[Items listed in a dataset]
::::
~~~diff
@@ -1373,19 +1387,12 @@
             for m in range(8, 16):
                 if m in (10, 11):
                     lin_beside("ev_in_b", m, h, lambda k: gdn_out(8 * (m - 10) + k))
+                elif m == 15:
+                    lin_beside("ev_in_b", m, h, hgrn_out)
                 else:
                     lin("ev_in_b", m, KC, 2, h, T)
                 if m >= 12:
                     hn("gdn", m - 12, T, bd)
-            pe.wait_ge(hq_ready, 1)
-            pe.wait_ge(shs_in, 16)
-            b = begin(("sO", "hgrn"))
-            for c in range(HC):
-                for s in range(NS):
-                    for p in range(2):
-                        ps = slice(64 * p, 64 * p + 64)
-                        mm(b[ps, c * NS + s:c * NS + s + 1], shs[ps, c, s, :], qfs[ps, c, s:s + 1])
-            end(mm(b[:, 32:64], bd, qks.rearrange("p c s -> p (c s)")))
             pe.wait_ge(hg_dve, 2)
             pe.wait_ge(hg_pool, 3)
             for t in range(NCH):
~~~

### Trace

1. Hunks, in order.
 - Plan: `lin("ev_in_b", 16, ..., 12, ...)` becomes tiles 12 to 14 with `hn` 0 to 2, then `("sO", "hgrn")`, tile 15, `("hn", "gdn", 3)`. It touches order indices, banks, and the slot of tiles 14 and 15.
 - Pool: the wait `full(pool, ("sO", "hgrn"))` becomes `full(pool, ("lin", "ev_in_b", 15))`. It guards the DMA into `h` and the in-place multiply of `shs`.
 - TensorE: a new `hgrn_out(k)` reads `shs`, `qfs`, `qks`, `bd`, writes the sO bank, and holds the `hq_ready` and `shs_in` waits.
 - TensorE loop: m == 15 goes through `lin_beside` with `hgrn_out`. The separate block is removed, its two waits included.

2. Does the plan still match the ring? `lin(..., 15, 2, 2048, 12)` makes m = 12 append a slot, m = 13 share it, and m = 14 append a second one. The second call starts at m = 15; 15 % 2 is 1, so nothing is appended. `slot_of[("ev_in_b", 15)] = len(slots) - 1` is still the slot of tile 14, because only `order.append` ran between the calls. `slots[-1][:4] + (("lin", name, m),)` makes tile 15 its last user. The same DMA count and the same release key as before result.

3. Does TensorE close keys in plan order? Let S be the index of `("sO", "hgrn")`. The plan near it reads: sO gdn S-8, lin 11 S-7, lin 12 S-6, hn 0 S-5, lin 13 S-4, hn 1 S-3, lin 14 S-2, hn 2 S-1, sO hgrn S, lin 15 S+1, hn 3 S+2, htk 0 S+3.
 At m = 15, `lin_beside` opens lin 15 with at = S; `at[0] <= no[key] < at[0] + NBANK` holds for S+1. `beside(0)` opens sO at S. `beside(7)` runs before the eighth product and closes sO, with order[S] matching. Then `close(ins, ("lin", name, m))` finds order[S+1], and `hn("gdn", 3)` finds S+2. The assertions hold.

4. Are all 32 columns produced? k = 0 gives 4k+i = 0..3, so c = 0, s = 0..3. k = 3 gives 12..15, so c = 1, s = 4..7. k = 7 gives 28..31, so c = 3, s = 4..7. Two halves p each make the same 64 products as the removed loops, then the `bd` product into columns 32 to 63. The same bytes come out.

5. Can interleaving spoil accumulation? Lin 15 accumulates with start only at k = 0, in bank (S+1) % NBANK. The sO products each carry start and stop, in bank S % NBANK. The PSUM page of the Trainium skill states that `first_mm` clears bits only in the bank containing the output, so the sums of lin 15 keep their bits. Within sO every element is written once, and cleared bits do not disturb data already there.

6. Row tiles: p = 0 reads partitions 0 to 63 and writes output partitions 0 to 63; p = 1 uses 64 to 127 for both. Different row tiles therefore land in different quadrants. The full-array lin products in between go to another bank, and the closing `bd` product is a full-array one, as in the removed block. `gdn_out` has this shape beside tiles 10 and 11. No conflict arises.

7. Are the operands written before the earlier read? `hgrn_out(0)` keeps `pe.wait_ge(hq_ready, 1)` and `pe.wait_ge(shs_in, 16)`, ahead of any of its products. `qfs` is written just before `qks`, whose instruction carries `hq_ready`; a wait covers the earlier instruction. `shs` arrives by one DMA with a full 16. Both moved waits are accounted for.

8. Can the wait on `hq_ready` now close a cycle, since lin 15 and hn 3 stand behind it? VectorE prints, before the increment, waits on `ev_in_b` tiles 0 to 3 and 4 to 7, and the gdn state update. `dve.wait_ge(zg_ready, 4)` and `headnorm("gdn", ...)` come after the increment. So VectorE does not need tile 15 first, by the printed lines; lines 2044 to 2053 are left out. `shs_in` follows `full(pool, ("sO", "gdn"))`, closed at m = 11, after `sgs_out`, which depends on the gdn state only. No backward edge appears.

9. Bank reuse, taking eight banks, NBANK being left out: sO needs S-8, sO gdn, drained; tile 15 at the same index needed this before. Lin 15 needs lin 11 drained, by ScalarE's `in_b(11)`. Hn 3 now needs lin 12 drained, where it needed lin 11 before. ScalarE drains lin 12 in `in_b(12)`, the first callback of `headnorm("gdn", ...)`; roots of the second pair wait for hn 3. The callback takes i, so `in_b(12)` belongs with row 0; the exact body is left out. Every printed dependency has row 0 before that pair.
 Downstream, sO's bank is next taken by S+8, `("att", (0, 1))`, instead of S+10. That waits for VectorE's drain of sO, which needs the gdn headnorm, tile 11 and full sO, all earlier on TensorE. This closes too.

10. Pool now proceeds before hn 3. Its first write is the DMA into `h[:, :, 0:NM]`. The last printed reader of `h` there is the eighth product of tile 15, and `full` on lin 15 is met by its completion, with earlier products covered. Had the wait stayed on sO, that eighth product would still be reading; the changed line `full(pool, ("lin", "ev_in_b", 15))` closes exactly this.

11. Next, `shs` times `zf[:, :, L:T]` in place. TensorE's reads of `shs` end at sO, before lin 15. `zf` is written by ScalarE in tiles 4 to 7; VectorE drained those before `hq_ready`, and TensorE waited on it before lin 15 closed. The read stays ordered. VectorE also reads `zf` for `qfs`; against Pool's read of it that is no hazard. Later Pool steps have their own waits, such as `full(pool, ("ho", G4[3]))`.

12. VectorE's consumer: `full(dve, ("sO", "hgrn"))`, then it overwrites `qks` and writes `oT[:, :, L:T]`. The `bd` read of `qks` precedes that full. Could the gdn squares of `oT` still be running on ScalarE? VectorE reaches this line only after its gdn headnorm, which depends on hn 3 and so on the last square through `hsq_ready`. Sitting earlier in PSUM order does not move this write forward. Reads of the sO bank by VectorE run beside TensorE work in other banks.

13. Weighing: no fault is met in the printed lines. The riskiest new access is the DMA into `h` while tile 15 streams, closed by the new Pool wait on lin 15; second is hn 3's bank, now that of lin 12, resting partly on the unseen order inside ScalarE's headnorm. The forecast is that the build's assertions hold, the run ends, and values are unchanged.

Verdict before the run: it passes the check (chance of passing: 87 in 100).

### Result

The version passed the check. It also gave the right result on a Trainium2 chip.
::::
■ **THE PROBLEM**
Would you restate the entries word for word, omitting none?

■ **EXERCISE ANSWER**
~~~diff
@@ -1373,19 +1387,12 @@
             for m in range(8, 16):
                 if m in (10, 11):
                     lin_beside("ev_in_b", m, h, lambda k: gdn_out(8 * (m - 10) + k))
+                elif m == 15:
+                    lin_beside("ev_in_b", m, h, hgrn_out)
                 else:
                     lin("ev_in_b", m, KC, 2, h, T)
                 if m >= 12:
                     hn("gdn", m - 12, T, bd)
-            pe.wait_ge(hq_ready, 1)
-            pe.wait_ge(shs_in, 16)
-            b = begin(("sO", "hgrn"))
-            for c in range(HC):
-                for s in range(NS):
-                    for p in range(2):
-                        ps = slice(64 * p, 64 * p + 64)
-                        mm(b[ps, c * NS + s:c * NS + s + 1], shs[ps, c, s, :], qfs[ps, c, s:s + 1])
-            end(mm(b[:, 32:64], bd, qks.rearrange("p c s -> p (c s)")))
             pe.wait_ge(hg_dve, 2)
             pe.wait_ge(hg_pool, 3)
             for t in range(NCH):
~~~

### Trace

1. Hunks, in order.
 - Plan: `lin("ev_in_b", 16, ..., 12, ...)` becomes tiles 12 to 14 with `hn` 0 to 2, then `("sO", "hgrn")`, tile 15, `("hn", "gdn", 3)`. It touches order indices, banks, and the slot of tiles 14 and 15.
 - Pool: the wait `full(pool, ("sO", "hgrn"))` becomes `full(pool, ("lin", "ev_in_b", 15))`. It guards the DMA into `h` and the in-place multiply of `shs`.
 - TensorE: a new `hgrn_out(k)` reads `shs`, `qfs`, `qks`, `bd`, writes the sO bank, and holds the `hq_ready` and `shs_in` waits.
 - TensorE loop: m == 15 goes through `lin_beside` with `hgrn_out`. The separate block is removed, its two waits included.

2. Does the plan still match the ring? `lin(..., 15, 2, 2048, 12)` makes m = 12 append a slot, m = 13 share it, and m = 14 append a second one. The second call starts at m = 15; 15 % 2 is 1, so nothing is appended. `slot_of[("ev_in_b", 15)] = len(slots) - 1` is still the slot of tile 14, because only `order.append` ran between the calls. `slots[-1][:4] + (("lin", name, m),)` makes tile 15 its last user. The same DMA count and the same release key as before result.

3. Does TensorE close keys in plan order? Let S be the index of `("sO", "hgrn")`. The plan near it reads: sO gdn S-8, lin 11 S-7, lin 12 S-6, hn 0 S-5, lin 13 S-4, hn 1 S-3, lin 14 S-2, hn 2 S-1, sO hgrn S, lin 15 S+1, hn 3 S+2, htk 0 S+3.
 At m = 15, `lin_beside` opens lin 15 with at = S; `at[0] <= no[key] < at[0] + NBANK` holds for S+1. `beside(0)` opens sO at S. `beside(7)` runs before the eighth product and closes sO, with order[S] matching. Then `close(ins, ("lin", name, m))` finds order[S+1], and `hn("gdn", 3)` finds S+2. The assertions hold.

4. Are all 32 columns produced? k = 0 gives 4k+i = 0..3, so c = 0, s = 0..3. k = 3 gives 12..15, so c = 1, s = 4..7. k = 7 gives 28..31, so c = 3, s = 4..7. Two halves p each make the same 64 products as the removed loops, then the `bd` product into columns 32 to 63. The same bytes come out.

5. Can interleaving spoil accumulation? Lin 15 accumulates with start only at k = 0, in bank (S+1) % NBANK. The sO products each carry start and stop, in bank S % NBANK. The PSUM page of the Trainium skill states that `first_mm` clears bits only in the bank containing the output, so the sums of lin 15 keep their bits. Within sO every element is written once, and cleared bits do not disturb data already there.

6. Row tiles: p = 0 reads partitions 0 to 63 and writes output partitions 0 to 63; p = 1 uses 64 to 127 for both. Different row tiles therefore land in different quadrants. The full-array lin products in between go to another bank, and the closing `bd` product is a full-array one, as in the removed block. `gdn_out` has this shape beside tiles 10 and 11. No conflict arises.

7. Are the operands written before the earlier read? `hgrn_out(0)` keeps `pe.wait_ge(hq_ready, 1)` and `pe.wait_ge(shs_in, 16)`, ahead of any of its products. `qfs` is written just before `qks`, whose instruction carries `hq_ready`; a wait covers the earlier instruction. `shs` arrives by one DMA with a full 16. Both moved waits are accounted for.

8. Can the wait on `hq_ready` now close a cycle, since lin 15 and hn 3 stand behind it? VectorE prints, before the increment, waits on `ev_in_b` tiles 0 to 3 and 4 to 7, and the gdn state update. `dve.wait_ge(zg_ready, 4)` and `headnorm("gdn", ...)` come after the increment. So VectorE does not need tile 15 first, by the printed lines; lines 2044 to 2053 are left out. `shs_in` follows `full(pool, ("sO", "gdn"))`, closed at m = 11, after `sgs_out`, which depends on the gdn state only. No backward edge appears.

9. Bank reuse, taking eight banks, NBANK being left out: sO needs S-8, sO gdn, drained; tile 15 at the same index needed this before. Lin 15 needs lin 11 drained, by ScalarE's `in_b(11)`. Hn 3 now needs lin 12 drained, where it needed lin 11 before. ScalarE drains lin 12 in `in_b(12)`, the first callback of `headnorm("gdn", ...)`; roots of the second pair wait for hn 3. The callback takes i, so `in_b(12)` belongs with row 0; the exact body is left out. Every printed dependency has row 0 before that pair.
 Downstream, sO's bank is next taken by S+8, `("att", (0, 1))`, instead of S+10. That waits for VectorE's drain of sO, which needs the gdn headnorm, tile 11 and full sO, all earlier on TensorE. This closes too.

10. Pool now proceeds before hn 3. Its first write is the DMA into `h[:, :, 0:NM]`. The last printed reader of `h` there is the eighth product of tile 15, and `full` on lin 15 is met by its completion, with earlier products covered. Had the wait stayed on sO, that eighth product would still be reading; the changed line `full(pool, ("lin", "ev_in_b", 15))` closes exactly this.

11. Next, `shs` times `zf[:, :, L:T]` in place. TensorE's reads of `shs` end at sO, before lin 15. `zf` is written by ScalarE in tiles 4 to 7; VectorE drained those before `hq_ready`, and TensorE waited on it before lin 15 closed. The read stays ordered. VectorE also reads `zf` for `qfs`; against Pool's read of it that is no hazard. Later Pool steps have their own waits, such as `full(pool, ("ho", G4[3]))`.

12. VectorE's consumer: `full(dve, ("sO", "hgrn"))`, then it overwrites `qks` and writes `oT[:, :, L:T]`. The `bd` read of `qks` precedes that full. Could the gdn squares of `oT` still be running on ScalarE? VectorE reaches this line only after its gdn headnorm, which depends on hn 3 and so on the last square through `hsq_ready`. Sitting earlier in PSUM order does not move this write forward. Reads of the sO bank by VectorE run beside TensorE work in other banks.

13. Weighing: no fault is met in the printed lines. The riskiest new access is the DMA into `h` while tile 15 streams, closed by the new Pool wait on lin 15; second is hn 3's bank, now that of lin 12, resting partly on the unseen order inside ScalarE's headnorm. The forecast is that the build's assertions hold, the run ends, and values are unchanged.

Verdict before the run: it passes the check (chance of passing: 87 in 100).

### Result

The version passed the check. It also gave the right result on a Trainium2 chip.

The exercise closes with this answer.